### [Problem]
Retype only the lines at the head of the records, first through the one with "MLA_V = MLA_WIDTH // MLA_HEADS", exactly as written.
### Source information ###
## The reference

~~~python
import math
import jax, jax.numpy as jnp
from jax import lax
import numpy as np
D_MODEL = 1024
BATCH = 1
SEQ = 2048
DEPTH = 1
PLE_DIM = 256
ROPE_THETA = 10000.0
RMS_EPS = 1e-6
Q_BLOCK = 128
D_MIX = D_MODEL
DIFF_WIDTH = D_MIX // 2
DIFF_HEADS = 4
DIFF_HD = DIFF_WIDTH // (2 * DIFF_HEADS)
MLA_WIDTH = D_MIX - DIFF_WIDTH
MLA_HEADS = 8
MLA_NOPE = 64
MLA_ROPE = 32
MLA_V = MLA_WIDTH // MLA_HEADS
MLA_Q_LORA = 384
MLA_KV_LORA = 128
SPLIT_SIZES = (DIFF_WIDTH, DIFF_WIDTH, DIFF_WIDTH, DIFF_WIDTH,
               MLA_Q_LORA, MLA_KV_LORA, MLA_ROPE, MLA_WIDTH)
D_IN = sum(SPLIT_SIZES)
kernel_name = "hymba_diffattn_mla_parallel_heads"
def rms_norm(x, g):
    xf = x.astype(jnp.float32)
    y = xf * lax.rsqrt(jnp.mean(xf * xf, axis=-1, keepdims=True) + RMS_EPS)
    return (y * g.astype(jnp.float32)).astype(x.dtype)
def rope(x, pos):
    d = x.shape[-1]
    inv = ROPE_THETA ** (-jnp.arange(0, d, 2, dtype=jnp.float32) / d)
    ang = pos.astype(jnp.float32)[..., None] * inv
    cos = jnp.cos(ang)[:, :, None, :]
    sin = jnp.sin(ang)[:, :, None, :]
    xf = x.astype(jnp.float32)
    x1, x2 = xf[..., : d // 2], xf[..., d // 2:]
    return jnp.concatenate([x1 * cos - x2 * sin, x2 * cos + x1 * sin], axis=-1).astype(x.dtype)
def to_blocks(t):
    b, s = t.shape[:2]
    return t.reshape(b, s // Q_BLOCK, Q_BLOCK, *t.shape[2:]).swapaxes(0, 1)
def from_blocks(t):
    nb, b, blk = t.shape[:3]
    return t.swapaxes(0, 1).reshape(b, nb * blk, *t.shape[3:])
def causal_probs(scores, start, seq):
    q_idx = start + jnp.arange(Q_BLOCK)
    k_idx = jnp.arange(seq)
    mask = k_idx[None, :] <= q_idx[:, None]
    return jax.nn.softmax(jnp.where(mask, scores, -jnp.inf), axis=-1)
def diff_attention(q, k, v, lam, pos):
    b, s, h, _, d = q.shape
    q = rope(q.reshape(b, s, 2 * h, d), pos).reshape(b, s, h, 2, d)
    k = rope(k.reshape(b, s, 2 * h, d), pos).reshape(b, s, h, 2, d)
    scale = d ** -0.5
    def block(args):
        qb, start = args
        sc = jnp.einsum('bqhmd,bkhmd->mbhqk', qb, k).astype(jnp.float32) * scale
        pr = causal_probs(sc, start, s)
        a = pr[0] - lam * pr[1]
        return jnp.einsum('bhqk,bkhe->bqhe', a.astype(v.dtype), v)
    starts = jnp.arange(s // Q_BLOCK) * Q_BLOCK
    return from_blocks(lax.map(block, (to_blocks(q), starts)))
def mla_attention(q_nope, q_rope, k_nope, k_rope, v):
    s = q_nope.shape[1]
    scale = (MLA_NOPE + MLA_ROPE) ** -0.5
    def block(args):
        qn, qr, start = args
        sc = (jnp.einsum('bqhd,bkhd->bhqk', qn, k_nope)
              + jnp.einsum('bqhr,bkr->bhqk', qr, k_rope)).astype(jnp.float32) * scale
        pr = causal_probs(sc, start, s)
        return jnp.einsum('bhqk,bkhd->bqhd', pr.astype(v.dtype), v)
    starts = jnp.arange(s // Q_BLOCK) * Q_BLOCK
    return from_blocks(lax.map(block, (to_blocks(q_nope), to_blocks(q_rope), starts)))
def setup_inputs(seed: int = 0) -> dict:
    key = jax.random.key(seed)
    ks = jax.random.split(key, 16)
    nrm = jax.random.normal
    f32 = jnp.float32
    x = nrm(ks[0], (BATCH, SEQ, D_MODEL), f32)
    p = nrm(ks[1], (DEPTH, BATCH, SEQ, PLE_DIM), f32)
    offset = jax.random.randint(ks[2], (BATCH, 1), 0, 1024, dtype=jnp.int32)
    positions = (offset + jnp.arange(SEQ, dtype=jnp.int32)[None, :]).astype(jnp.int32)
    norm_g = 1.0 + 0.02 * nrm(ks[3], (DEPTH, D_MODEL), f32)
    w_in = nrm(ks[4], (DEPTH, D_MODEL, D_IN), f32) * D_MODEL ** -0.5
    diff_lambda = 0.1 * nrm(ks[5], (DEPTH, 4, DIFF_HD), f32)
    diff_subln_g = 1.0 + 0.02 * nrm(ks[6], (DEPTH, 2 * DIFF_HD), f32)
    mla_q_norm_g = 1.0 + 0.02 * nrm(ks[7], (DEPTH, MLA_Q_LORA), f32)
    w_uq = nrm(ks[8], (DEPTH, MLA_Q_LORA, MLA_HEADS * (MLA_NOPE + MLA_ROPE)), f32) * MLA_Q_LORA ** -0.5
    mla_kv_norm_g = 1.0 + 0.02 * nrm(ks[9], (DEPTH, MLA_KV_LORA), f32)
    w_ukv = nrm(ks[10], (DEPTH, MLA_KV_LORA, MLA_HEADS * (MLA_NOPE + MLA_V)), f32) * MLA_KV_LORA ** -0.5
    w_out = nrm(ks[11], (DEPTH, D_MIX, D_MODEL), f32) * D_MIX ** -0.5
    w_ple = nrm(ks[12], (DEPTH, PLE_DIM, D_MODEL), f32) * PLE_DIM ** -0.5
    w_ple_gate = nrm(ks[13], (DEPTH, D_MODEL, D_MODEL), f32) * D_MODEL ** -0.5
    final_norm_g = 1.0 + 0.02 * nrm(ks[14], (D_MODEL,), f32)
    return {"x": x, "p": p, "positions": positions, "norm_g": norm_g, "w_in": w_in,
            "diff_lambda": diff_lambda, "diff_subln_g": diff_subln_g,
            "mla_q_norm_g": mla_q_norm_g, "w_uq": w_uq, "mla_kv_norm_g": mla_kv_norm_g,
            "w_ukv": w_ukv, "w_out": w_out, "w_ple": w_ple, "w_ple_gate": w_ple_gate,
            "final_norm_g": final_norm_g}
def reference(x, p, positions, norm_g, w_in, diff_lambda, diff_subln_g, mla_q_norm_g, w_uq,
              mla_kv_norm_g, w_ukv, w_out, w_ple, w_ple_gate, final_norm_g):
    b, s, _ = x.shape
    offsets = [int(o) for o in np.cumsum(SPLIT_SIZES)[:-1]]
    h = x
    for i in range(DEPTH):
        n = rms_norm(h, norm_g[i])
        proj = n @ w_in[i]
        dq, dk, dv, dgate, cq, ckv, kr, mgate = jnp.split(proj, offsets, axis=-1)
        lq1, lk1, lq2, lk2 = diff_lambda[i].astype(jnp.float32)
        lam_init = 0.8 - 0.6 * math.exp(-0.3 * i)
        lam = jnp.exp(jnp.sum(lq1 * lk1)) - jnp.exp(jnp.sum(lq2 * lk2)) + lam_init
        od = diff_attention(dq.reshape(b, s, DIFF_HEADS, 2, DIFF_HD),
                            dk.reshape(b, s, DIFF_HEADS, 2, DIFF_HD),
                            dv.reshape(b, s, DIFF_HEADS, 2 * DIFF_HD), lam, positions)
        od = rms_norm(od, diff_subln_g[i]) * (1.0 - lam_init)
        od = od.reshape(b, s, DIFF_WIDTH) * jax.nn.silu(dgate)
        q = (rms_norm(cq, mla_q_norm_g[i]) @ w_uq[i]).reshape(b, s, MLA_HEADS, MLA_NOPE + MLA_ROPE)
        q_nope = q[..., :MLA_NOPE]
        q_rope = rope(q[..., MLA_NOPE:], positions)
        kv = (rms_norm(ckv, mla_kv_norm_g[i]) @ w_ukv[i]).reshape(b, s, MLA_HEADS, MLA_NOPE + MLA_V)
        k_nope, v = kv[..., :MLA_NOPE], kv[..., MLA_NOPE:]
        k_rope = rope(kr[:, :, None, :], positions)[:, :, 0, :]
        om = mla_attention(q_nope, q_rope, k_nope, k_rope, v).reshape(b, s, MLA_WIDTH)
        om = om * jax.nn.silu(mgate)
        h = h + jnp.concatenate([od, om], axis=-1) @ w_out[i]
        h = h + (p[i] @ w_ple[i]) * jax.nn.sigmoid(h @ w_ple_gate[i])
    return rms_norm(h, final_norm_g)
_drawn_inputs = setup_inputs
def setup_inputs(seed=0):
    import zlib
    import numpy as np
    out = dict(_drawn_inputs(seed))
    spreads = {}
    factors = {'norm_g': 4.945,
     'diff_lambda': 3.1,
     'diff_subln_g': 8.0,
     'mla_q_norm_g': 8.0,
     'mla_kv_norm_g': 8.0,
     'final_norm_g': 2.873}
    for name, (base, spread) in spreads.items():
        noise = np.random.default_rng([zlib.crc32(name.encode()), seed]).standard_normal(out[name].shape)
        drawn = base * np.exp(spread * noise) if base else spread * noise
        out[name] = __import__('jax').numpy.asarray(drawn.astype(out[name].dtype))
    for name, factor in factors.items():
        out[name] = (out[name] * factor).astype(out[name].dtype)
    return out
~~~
###
### [Written solution]
## The reference

~~~python
import math
import jax, jax.numpy as jnp
from jax import lax
import numpy as np
D_MODEL = 1024
BATCH = 1
SEQ = 2048
DEPTH = 1
PLE_DIM = 256
ROPE_THETA = 10000.0
RMS_EPS = 1e-6
Q_BLOCK = 128
D_MIX = D_MODEL
DIFF_WIDTH = D_MIX // 2
DIFF_HEADS = 4
DIFF_HD = DIFF_WIDTH // (2 * DIFF_HEADS)
MLA_WIDTH = D_MIX - DIFF_WIDTH
MLA_HEADS = 8
MLA_NOPE = 64
MLA_ROPE = 32
MLA_V = MLA_WIDTH // MLA_HEADS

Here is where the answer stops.